*Work instruction*. Produce the records below again, word for word, but stop after the line that contains "than it did.".
============================================================
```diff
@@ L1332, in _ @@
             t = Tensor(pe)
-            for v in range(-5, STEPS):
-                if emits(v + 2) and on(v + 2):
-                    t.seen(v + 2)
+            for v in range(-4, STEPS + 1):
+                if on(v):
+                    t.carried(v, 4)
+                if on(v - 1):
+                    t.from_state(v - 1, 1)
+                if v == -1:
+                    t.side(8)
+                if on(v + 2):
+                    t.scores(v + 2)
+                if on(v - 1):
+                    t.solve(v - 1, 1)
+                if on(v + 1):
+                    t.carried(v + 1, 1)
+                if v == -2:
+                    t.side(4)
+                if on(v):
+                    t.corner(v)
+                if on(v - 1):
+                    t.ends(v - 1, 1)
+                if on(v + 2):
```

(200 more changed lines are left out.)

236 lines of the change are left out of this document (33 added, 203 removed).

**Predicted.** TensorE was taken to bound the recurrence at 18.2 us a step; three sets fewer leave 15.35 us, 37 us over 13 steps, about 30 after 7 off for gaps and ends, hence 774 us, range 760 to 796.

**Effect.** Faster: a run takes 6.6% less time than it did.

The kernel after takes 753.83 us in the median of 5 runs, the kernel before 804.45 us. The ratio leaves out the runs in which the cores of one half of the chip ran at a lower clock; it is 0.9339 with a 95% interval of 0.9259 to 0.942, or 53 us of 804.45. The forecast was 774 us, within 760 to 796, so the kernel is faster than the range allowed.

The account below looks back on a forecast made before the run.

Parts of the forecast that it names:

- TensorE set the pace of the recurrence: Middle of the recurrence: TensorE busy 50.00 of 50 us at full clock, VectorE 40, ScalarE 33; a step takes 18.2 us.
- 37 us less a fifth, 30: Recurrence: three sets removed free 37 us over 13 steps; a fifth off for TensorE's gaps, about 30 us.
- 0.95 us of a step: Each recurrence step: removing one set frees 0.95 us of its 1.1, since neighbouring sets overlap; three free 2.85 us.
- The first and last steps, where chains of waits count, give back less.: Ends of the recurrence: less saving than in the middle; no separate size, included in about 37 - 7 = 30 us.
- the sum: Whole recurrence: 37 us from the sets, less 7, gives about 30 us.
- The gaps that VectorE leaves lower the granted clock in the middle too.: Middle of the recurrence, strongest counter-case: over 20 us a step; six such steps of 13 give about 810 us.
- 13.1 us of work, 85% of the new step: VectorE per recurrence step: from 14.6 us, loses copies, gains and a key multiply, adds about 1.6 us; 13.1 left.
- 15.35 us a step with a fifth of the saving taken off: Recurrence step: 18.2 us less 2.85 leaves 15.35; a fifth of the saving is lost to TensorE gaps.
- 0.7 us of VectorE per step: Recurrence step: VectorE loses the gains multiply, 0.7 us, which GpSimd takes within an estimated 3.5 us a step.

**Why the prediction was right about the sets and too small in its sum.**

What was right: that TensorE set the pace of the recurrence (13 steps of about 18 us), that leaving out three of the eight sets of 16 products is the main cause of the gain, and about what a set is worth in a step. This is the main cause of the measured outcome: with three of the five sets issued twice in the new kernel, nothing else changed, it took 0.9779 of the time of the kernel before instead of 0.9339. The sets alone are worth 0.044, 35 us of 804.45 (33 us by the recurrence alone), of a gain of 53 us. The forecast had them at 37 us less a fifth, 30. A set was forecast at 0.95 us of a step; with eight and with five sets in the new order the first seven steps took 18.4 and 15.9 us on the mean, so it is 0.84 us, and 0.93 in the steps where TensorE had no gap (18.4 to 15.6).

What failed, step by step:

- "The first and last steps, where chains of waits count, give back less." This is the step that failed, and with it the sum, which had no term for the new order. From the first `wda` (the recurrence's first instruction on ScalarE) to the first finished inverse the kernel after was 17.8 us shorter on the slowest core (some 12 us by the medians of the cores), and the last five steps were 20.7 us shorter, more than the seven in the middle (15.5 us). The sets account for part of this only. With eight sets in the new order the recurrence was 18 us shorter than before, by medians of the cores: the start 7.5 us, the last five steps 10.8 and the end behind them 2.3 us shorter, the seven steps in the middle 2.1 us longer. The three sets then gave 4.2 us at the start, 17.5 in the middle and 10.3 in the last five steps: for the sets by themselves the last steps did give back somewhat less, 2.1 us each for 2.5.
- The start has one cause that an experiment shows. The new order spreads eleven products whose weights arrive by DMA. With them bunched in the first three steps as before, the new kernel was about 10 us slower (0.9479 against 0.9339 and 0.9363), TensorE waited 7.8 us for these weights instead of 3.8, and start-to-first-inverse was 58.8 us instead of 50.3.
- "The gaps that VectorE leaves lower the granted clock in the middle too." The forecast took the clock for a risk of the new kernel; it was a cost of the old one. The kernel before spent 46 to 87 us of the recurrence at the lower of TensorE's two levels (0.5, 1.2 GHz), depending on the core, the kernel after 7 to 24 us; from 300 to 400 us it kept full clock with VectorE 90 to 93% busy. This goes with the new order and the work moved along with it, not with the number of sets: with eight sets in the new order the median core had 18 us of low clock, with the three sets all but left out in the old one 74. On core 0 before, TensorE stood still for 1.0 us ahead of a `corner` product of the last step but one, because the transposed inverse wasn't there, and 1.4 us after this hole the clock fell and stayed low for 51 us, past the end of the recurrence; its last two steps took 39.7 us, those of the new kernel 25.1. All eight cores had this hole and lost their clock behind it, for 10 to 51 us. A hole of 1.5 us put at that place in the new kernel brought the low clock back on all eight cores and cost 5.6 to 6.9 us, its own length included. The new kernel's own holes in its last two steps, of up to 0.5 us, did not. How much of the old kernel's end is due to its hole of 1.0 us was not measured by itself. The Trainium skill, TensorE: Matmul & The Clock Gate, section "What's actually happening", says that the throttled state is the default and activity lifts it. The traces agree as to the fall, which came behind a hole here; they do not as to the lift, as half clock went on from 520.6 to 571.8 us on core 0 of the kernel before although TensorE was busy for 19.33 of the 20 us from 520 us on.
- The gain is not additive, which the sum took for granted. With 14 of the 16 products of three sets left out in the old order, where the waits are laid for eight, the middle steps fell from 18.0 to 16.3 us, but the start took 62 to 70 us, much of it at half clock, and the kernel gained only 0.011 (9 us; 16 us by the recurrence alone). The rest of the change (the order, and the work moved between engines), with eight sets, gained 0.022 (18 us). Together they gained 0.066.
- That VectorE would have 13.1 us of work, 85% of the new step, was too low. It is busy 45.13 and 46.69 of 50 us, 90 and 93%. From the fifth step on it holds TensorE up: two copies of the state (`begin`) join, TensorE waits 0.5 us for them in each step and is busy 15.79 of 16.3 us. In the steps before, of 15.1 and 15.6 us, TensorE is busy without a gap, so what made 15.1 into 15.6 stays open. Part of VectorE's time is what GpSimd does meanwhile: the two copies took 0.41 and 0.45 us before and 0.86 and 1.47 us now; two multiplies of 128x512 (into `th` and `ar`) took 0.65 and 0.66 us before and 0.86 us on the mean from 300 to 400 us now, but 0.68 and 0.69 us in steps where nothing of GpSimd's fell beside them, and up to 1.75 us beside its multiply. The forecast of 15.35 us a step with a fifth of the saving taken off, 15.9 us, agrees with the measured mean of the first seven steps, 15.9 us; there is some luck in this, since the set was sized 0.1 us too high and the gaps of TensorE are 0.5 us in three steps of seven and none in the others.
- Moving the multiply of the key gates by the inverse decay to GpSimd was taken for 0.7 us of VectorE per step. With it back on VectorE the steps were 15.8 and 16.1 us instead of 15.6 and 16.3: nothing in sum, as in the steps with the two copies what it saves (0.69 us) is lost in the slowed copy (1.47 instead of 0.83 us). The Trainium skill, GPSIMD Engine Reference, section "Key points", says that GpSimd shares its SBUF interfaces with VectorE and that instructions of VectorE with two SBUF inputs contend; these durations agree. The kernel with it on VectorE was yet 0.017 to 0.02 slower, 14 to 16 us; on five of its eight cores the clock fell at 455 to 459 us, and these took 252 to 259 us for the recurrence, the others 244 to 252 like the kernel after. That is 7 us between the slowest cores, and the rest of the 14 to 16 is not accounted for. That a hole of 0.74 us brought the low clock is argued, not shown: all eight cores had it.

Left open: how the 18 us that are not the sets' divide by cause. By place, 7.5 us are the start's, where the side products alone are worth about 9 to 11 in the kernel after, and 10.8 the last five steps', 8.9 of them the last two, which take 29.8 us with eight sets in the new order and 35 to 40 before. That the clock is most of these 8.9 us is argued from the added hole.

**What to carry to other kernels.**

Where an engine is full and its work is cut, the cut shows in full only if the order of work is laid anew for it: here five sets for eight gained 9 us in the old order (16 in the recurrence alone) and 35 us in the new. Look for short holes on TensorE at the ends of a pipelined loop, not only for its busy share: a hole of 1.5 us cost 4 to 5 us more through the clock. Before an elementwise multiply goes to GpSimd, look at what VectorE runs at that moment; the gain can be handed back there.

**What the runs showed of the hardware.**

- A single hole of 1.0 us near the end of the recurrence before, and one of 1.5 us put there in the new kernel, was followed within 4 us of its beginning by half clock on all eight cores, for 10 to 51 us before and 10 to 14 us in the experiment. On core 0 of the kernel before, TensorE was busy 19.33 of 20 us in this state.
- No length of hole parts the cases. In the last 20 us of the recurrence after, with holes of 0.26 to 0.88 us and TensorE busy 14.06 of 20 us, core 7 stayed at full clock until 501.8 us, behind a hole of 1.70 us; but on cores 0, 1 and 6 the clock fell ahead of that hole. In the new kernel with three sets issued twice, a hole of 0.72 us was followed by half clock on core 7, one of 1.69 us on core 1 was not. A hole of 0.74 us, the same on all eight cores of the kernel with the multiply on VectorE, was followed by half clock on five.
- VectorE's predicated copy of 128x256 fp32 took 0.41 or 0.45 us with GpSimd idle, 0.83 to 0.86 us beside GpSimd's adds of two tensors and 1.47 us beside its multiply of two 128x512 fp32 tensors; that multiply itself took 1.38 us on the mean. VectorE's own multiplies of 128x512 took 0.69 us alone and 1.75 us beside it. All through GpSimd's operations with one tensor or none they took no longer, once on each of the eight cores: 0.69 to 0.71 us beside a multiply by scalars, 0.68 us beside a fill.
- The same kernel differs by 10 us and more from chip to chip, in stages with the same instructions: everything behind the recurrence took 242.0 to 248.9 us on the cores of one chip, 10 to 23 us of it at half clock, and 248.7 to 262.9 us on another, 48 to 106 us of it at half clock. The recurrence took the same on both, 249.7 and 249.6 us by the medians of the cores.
============================================================
*Reply*.
```diff
@@ L1332, in _ @@
             t = Tensor(pe)
-            for v in range(-5, STEPS):
-                if emits(v + 2) and on(v + 2):
-                    t.seen(v + 2)
+            for v in range(-4, STEPS + 1):
+                if on(v):
+                    t.carried(v, 4)
+                if on(v - 1):
+                    t.from_state(v - 1, 1)
+                if v == -1:
+                    t.side(8)
+                if on(v + 2):
+                    t.scores(v + 2)
+                if on(v - 1):
+                    t.solve(v - 1, 1)
+                if on(v + 1):
+                    t.carried(v + 1, 1)
+                if v == -2:
+                    t.side(4)
+                if on(v):
+                    t.corner(v)
+                if on(v - 1):
+                    t.ends(v - 1, 1)
+                if on(v + 2):
```

(200 more changed lines are left out.)

236 lines of the change are left out of this document (33 added, 203 removed).

**Predicted.** TensorE was taken to bound the recurrence at 18.2 us a step; three sets fewer leave 15.35 us, 37 us over 13 steps, about 30 after 7 off for gaps and ends, hence 774 us, range 760 to 796.

**Effect.** Faster: a run takes 6.6% less time than it did.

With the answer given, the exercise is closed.